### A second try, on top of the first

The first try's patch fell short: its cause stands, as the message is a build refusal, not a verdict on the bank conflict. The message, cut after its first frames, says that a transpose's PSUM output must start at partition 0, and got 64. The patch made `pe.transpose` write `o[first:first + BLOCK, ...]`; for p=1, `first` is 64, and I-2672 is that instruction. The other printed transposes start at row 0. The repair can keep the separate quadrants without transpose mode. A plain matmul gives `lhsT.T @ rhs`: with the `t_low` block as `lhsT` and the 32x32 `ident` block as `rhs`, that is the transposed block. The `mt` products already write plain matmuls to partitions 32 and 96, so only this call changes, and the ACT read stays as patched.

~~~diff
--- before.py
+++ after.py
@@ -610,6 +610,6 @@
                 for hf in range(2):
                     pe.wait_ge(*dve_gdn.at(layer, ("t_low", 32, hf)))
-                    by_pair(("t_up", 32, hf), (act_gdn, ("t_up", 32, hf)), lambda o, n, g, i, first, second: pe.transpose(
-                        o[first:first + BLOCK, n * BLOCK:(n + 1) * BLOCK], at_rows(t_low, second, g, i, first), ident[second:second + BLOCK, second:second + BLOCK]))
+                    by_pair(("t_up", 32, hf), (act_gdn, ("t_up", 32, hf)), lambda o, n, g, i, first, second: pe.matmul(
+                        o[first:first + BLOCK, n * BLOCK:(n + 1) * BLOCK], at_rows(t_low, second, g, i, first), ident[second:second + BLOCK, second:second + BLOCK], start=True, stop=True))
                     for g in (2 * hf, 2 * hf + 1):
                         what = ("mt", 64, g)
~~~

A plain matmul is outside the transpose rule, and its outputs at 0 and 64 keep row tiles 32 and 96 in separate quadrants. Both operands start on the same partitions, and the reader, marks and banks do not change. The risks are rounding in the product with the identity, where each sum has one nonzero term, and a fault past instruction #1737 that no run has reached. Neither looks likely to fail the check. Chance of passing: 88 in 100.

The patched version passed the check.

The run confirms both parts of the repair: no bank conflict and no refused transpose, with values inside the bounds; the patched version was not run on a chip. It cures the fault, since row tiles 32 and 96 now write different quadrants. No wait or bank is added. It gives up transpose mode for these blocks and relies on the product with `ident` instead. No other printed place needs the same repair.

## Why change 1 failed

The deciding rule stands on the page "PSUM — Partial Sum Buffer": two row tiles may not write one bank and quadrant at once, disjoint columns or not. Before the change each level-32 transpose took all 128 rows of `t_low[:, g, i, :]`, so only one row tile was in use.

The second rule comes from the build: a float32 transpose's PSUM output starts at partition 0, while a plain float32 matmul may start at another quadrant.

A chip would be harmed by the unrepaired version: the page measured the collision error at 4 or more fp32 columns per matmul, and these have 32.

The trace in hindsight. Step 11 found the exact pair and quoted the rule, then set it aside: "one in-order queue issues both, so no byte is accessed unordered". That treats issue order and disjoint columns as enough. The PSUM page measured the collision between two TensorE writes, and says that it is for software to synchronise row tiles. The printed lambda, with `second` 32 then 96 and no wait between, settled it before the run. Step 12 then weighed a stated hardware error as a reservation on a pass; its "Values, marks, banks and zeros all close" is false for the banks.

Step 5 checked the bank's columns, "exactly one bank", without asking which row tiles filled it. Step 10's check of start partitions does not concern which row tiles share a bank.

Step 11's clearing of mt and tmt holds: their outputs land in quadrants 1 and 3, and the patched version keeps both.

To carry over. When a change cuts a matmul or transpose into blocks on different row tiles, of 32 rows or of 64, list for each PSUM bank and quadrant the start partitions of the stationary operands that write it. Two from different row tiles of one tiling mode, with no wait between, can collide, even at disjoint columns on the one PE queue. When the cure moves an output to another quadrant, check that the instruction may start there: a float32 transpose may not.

================

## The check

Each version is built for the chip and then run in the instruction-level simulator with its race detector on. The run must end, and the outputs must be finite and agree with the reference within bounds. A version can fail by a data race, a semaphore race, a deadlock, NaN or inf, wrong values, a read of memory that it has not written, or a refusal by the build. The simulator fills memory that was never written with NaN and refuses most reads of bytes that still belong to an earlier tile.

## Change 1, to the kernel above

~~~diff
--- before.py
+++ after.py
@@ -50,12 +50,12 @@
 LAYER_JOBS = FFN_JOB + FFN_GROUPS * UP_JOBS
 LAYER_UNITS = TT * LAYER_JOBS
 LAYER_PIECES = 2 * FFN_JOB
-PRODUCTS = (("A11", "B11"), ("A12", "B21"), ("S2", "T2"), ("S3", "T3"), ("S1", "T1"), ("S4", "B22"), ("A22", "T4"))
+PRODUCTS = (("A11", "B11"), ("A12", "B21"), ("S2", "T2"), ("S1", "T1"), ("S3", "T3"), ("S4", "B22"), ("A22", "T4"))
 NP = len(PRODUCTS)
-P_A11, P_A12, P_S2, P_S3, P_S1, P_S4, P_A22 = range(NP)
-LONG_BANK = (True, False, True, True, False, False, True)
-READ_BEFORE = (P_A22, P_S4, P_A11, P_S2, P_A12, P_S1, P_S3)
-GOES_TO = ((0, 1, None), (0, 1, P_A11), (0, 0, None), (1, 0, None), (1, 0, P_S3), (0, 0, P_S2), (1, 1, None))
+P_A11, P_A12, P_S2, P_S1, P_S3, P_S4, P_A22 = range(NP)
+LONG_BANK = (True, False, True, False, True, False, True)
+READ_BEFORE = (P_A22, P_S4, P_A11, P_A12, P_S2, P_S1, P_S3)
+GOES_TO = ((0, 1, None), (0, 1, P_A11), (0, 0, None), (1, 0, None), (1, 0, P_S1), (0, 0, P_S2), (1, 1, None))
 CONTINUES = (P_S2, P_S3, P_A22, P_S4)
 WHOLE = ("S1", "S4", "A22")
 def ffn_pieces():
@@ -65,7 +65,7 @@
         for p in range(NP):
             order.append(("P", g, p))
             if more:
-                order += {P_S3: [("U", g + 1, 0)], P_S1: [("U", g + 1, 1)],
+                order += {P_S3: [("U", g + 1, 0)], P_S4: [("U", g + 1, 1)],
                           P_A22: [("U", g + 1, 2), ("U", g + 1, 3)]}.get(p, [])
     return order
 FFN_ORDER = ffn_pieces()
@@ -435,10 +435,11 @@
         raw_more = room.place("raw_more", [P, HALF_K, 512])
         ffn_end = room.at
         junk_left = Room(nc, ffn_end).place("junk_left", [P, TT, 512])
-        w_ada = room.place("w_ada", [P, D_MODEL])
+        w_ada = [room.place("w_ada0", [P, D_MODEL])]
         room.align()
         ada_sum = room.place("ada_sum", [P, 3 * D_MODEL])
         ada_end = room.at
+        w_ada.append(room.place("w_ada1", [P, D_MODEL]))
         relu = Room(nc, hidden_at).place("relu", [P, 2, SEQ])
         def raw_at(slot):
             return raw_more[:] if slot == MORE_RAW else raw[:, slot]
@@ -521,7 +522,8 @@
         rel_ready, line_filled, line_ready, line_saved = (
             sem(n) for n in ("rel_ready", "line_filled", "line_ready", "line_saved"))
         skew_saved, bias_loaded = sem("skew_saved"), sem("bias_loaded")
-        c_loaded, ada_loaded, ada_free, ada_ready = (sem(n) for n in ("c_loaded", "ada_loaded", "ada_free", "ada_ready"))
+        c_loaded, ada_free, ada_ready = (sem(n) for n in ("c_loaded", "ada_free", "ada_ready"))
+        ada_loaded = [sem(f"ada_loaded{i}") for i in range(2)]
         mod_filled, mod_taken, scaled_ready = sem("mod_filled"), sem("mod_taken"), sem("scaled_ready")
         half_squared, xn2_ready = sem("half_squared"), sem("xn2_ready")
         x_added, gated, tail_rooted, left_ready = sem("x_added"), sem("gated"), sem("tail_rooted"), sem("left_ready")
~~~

================

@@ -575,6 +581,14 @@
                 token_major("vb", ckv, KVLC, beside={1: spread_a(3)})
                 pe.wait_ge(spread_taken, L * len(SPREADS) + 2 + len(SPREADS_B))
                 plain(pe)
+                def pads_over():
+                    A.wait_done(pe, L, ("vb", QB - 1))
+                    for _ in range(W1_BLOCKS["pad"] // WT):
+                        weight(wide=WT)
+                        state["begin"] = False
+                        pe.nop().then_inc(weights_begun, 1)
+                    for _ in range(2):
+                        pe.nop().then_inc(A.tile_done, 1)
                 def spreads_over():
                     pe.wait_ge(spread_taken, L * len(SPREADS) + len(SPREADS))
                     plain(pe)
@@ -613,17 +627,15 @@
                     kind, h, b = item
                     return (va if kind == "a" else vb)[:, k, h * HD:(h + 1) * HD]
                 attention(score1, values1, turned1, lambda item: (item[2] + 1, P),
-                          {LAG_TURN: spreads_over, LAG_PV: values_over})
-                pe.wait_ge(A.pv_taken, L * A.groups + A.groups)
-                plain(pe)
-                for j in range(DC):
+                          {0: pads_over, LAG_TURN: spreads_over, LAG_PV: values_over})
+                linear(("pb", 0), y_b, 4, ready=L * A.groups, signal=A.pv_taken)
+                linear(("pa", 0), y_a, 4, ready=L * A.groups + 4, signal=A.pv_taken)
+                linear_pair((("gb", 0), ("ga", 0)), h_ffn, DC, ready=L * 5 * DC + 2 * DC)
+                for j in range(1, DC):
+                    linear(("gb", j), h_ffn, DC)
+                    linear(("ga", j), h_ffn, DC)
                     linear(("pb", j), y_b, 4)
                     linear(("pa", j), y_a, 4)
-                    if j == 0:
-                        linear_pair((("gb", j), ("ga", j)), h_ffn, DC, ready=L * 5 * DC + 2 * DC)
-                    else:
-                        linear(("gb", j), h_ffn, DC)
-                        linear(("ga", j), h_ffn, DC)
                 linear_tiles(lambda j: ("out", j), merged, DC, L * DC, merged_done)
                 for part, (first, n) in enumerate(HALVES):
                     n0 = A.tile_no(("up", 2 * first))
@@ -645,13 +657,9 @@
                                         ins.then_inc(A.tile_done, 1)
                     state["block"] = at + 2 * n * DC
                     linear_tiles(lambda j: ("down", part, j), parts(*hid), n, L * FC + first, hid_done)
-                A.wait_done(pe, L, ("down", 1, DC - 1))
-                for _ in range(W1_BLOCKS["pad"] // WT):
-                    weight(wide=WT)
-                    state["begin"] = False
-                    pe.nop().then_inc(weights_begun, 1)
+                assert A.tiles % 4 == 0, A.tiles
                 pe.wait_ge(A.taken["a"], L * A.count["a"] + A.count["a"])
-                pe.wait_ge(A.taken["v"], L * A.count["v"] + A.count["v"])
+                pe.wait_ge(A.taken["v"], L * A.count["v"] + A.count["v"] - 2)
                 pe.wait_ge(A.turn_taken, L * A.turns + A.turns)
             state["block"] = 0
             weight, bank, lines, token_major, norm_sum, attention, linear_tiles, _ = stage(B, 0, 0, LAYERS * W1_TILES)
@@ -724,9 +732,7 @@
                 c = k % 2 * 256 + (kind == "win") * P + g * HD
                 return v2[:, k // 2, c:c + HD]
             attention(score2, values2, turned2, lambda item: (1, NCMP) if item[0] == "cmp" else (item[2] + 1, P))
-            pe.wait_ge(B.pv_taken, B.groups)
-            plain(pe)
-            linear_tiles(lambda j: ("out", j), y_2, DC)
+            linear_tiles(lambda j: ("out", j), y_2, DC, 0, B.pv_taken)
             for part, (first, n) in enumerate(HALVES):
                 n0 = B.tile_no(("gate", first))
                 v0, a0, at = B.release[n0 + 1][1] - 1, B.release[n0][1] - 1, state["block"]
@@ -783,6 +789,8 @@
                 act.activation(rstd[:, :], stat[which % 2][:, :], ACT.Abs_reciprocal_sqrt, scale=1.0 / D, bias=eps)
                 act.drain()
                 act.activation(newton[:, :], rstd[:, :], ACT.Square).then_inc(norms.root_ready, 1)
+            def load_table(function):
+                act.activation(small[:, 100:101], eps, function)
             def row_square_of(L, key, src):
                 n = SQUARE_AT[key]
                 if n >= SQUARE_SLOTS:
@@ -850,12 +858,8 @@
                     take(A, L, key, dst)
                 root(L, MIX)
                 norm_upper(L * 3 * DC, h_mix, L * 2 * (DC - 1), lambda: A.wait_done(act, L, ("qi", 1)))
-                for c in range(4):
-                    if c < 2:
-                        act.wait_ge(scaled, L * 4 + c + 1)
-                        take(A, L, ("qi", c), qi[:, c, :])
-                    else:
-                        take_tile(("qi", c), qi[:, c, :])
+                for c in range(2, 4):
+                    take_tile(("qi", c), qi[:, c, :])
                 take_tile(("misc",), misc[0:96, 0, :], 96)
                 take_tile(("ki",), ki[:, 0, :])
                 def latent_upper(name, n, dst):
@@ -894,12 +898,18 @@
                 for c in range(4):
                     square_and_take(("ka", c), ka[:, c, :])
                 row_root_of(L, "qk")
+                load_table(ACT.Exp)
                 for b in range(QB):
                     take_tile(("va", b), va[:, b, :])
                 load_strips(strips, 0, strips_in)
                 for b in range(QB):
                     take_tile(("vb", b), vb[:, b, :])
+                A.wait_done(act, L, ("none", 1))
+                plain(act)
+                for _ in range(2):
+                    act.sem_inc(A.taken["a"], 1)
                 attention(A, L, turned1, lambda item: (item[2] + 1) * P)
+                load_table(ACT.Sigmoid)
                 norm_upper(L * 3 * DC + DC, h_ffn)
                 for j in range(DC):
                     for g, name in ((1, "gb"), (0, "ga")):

================

> _PROBLEM STATEMENT_:
Look through the listing above and give the number of lines containing the string "collision", with nothing else.

> _PROBLEM SOLUTION_:
2